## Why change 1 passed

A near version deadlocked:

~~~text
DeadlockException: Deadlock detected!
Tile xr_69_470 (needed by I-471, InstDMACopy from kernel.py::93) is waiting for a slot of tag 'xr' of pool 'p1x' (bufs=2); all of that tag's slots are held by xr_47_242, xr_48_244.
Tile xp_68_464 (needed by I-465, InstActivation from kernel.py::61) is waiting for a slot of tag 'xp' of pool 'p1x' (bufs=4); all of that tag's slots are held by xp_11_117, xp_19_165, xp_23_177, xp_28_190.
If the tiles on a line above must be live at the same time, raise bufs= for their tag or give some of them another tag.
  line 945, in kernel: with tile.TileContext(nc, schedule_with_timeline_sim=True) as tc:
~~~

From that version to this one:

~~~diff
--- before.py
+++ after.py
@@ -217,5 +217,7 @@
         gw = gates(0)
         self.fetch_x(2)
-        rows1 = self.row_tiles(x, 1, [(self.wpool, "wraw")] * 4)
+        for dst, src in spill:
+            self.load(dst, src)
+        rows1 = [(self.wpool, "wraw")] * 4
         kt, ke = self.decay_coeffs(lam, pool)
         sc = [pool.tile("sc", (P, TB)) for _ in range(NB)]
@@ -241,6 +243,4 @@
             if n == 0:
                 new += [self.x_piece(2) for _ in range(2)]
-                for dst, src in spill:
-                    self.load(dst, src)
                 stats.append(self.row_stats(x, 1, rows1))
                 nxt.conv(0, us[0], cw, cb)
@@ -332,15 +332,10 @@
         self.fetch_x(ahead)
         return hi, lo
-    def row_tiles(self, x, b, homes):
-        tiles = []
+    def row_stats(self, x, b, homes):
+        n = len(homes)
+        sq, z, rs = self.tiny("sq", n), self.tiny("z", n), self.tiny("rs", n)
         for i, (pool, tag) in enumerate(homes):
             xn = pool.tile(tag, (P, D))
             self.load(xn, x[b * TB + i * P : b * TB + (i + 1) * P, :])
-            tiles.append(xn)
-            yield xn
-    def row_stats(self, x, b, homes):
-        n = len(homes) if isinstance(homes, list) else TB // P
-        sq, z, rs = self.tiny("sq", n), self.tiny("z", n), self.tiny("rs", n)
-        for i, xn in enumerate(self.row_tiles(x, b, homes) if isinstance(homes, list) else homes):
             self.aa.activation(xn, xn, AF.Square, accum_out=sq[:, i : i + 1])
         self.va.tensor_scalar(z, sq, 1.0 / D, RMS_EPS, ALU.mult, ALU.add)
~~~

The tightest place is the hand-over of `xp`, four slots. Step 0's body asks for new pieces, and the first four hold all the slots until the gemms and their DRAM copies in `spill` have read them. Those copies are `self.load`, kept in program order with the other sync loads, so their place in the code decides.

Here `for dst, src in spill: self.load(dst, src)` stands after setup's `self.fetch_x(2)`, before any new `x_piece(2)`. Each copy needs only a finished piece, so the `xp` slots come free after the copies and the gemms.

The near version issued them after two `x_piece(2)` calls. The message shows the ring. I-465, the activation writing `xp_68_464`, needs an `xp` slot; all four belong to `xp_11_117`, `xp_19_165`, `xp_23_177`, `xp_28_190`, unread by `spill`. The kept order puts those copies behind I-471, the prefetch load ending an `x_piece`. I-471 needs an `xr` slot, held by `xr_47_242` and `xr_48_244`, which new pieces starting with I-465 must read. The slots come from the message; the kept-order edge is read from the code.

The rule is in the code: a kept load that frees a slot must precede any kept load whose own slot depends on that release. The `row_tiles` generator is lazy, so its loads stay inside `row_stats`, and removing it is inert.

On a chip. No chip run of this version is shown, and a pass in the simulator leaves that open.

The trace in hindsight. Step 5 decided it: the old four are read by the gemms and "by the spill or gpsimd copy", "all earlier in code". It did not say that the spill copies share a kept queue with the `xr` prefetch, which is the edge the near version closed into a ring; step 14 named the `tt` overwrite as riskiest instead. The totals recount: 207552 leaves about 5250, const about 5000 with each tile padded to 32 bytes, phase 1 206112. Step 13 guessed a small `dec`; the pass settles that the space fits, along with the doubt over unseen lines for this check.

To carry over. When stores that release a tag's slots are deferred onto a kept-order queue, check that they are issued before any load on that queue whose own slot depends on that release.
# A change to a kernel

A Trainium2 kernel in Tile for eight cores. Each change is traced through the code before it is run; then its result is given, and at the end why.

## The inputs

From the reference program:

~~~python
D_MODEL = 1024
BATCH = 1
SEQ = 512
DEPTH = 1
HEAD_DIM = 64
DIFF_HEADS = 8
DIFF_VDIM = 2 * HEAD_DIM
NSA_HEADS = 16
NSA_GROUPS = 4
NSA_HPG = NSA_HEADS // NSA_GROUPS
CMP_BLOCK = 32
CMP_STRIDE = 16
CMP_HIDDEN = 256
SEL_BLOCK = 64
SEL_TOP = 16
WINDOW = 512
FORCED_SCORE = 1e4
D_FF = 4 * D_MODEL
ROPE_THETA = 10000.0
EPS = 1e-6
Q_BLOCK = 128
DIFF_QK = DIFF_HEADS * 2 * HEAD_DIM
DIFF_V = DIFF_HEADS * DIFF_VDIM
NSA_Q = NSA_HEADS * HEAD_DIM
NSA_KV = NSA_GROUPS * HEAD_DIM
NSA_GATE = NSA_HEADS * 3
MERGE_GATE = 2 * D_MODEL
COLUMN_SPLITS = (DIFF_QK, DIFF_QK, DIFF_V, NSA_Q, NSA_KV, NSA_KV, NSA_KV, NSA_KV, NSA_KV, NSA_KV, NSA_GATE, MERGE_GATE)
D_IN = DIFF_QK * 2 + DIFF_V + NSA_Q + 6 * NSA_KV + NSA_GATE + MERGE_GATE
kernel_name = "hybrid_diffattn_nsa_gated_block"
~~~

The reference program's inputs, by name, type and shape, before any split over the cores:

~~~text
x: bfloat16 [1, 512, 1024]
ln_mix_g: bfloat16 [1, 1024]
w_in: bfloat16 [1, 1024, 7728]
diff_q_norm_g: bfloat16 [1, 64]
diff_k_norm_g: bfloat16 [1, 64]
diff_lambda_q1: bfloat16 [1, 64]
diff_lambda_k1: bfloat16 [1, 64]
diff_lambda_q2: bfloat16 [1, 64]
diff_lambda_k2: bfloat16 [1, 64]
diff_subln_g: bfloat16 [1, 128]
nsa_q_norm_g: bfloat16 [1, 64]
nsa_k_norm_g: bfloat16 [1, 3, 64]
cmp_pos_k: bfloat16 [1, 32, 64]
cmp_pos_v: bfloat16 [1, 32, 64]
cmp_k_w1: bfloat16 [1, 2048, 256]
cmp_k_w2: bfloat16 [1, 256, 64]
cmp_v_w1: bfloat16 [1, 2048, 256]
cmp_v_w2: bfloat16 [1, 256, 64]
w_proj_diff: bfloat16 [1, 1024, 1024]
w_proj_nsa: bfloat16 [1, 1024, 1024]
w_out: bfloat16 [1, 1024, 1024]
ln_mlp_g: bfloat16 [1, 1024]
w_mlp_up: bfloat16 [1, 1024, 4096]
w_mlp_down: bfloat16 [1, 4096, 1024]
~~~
***
**Exercise**
Determine how many lines in the listing above hold the word "inputs", and reply with that number only.

**Result for this exercise**
2